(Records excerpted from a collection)
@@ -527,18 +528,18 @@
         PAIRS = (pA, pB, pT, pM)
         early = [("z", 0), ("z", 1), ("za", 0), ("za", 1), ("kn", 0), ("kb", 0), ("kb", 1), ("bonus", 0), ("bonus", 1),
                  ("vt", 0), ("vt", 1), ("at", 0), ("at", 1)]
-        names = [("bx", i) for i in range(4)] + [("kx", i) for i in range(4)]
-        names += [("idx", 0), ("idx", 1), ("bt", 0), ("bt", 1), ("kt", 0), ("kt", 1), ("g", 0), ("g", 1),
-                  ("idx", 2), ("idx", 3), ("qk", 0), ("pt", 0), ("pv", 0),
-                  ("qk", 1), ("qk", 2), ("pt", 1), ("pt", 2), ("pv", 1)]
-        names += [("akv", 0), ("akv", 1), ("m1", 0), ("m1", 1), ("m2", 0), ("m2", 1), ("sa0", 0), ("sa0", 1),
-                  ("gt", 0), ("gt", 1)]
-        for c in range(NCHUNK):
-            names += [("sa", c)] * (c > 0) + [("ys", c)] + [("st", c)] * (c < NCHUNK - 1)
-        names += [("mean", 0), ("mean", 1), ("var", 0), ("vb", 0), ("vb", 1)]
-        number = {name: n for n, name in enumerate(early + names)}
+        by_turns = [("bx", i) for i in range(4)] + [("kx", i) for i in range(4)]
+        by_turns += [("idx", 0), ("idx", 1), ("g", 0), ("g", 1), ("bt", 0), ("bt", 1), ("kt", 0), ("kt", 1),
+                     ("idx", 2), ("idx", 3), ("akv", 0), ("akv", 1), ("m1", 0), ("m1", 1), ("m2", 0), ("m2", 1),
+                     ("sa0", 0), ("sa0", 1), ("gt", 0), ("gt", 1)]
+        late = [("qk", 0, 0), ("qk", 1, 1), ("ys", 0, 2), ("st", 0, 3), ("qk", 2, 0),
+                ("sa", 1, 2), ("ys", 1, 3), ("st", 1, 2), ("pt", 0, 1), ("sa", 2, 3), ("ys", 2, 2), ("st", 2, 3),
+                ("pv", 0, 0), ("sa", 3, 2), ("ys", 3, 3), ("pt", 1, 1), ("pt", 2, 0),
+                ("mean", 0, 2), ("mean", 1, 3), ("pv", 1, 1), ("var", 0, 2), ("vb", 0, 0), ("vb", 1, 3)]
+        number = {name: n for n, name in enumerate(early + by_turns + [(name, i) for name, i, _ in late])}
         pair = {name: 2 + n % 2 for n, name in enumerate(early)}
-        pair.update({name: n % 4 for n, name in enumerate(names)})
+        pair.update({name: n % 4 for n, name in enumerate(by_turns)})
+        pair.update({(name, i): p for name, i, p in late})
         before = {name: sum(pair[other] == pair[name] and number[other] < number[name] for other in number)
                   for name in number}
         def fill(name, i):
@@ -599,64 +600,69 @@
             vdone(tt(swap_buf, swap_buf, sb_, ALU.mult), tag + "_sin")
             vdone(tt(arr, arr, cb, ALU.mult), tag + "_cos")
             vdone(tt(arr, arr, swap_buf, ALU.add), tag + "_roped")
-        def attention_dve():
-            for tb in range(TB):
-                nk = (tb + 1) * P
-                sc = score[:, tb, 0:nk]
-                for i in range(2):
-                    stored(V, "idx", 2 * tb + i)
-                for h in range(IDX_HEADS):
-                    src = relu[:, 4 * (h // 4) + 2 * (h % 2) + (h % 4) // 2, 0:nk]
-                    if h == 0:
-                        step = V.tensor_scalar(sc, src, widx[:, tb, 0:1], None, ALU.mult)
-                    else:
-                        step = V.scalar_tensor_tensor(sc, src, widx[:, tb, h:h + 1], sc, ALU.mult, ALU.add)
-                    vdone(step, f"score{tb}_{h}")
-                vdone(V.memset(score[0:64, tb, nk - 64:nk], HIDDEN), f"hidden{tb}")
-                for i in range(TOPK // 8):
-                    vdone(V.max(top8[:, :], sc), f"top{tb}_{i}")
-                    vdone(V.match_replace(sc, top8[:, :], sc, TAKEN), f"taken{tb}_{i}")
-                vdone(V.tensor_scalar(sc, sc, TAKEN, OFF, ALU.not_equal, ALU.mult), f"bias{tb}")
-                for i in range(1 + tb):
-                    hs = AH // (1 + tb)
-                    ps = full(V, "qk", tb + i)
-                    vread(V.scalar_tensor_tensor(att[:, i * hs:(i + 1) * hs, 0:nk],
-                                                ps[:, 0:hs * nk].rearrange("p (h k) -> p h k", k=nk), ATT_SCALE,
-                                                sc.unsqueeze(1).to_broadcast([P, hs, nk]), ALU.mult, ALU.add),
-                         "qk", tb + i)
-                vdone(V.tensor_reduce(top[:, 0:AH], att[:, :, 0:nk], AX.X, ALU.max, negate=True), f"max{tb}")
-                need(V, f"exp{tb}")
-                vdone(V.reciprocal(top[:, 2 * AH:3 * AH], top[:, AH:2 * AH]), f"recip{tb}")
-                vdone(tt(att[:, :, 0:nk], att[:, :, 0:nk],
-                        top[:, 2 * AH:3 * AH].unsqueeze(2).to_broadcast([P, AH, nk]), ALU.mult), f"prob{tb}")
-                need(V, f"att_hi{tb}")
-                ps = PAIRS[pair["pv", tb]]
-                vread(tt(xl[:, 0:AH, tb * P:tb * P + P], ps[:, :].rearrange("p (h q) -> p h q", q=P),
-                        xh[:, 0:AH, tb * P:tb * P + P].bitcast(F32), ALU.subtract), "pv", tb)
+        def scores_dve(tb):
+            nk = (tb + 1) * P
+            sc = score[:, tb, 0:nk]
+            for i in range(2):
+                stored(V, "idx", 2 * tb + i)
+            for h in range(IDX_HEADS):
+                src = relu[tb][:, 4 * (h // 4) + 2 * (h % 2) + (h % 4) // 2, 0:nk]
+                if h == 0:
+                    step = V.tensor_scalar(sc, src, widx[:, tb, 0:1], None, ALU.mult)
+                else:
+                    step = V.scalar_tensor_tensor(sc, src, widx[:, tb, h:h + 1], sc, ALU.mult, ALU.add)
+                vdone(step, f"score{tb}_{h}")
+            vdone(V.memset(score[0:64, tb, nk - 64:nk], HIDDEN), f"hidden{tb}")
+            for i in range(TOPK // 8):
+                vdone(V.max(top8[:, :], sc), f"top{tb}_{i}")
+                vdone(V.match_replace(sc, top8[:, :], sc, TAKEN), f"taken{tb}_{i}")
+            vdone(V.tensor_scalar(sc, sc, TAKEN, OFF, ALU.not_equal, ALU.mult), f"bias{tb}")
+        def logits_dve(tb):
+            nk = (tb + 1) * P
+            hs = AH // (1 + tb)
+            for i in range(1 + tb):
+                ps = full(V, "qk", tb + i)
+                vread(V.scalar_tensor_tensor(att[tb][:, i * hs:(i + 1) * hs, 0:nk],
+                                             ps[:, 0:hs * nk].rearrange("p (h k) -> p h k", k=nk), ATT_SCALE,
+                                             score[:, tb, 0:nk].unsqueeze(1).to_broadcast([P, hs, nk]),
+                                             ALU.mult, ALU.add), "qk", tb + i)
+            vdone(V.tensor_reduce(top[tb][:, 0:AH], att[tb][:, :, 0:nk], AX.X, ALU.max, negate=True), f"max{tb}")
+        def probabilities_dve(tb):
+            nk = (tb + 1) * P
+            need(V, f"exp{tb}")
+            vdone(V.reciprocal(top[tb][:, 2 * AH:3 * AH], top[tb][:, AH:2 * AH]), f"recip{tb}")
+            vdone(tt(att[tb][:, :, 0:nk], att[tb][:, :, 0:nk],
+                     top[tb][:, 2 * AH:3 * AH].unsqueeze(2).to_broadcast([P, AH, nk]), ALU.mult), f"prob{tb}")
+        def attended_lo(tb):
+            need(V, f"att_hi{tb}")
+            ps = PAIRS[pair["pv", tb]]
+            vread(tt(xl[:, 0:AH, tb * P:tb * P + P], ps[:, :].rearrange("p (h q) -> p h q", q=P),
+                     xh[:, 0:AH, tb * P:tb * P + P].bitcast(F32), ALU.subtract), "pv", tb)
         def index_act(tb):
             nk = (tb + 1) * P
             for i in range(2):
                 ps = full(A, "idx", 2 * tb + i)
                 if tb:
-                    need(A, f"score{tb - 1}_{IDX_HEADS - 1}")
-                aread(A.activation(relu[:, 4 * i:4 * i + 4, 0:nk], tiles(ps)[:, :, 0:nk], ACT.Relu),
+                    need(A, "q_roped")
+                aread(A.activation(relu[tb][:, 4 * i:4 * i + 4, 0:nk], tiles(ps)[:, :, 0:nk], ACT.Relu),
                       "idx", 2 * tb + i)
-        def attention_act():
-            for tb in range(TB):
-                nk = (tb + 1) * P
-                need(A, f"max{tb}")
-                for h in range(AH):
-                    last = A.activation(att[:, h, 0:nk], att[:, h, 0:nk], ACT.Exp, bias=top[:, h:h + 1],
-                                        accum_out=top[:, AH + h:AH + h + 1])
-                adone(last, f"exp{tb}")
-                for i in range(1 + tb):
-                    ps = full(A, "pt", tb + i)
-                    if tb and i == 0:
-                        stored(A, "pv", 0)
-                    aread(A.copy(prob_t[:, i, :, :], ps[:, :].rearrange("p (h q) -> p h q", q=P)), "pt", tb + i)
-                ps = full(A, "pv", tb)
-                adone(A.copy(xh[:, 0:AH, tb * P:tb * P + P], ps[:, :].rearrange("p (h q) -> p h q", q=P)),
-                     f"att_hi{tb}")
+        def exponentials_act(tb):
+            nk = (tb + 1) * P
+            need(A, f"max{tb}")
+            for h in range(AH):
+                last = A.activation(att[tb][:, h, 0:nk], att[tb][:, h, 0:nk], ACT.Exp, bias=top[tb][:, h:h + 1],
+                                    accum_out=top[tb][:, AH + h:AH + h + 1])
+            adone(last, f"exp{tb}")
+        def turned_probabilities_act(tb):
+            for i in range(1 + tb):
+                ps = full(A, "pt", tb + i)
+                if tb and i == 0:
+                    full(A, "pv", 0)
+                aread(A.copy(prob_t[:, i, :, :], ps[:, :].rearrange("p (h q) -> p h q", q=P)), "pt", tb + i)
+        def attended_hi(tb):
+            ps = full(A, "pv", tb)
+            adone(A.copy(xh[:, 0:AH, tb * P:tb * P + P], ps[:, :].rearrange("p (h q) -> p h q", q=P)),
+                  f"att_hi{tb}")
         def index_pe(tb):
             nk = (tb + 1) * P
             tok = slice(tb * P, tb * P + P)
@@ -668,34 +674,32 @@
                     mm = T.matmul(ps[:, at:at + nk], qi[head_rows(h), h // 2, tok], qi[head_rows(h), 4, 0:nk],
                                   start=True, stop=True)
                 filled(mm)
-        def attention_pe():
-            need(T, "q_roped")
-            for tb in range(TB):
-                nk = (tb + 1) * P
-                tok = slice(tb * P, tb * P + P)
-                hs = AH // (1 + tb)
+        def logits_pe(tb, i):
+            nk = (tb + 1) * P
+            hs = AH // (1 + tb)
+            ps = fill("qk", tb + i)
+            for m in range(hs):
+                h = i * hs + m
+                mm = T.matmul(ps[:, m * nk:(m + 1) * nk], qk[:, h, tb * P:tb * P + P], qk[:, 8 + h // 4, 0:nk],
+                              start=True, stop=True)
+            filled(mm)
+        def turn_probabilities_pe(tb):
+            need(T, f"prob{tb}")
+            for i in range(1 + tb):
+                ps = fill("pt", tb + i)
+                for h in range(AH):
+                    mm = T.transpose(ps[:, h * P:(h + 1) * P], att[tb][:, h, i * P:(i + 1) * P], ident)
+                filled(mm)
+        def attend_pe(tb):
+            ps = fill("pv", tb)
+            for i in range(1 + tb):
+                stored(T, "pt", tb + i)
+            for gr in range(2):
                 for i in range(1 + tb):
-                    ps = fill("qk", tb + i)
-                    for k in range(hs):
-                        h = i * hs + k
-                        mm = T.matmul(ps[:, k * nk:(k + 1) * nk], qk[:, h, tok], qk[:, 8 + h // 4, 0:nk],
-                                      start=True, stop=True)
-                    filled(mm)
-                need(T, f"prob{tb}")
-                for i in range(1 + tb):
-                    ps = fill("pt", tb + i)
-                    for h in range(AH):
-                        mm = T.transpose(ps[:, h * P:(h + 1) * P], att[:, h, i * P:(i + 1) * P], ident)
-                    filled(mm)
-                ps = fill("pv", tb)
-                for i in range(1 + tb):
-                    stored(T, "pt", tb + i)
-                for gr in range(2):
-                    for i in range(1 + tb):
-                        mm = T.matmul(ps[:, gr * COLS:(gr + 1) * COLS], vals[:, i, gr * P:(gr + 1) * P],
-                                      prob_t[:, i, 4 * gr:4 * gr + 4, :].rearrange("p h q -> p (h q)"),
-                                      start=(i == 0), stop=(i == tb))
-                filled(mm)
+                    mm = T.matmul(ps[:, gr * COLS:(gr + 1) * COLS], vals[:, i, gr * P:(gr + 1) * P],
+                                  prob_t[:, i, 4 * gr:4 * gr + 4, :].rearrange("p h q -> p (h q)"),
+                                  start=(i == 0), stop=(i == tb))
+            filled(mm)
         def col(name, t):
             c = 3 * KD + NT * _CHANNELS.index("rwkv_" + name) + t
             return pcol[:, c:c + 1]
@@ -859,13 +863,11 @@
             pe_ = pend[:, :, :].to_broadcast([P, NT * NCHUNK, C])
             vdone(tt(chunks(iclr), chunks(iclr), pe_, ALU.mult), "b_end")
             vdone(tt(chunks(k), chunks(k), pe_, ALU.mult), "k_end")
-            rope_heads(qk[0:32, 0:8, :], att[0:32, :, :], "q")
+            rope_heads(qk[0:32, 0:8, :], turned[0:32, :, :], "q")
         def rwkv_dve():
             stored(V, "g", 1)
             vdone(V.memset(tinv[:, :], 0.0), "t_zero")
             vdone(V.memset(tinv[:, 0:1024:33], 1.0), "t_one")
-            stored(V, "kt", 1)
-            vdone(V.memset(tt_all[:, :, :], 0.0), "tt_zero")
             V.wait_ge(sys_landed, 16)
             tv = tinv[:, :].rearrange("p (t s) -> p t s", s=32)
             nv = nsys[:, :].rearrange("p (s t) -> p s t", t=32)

TO DO »
Search the records for the word "full", then list every line that has it.

SOLUTION TO THE PROBLEM »
-                    ps = full(V, "qk", tb + i)
+                ps = full(V, "qk", tb + i)
                 ps = full(A, "idx", 2 * tb + i)
-                    ps = full(A, "pt", tb + i)
-                ps = full(A, "pv", tb)
+                ps = full(A, "pt", tb + i)
+                    full(A, "pv", 0)
+            ps = full(A, "pv", tb)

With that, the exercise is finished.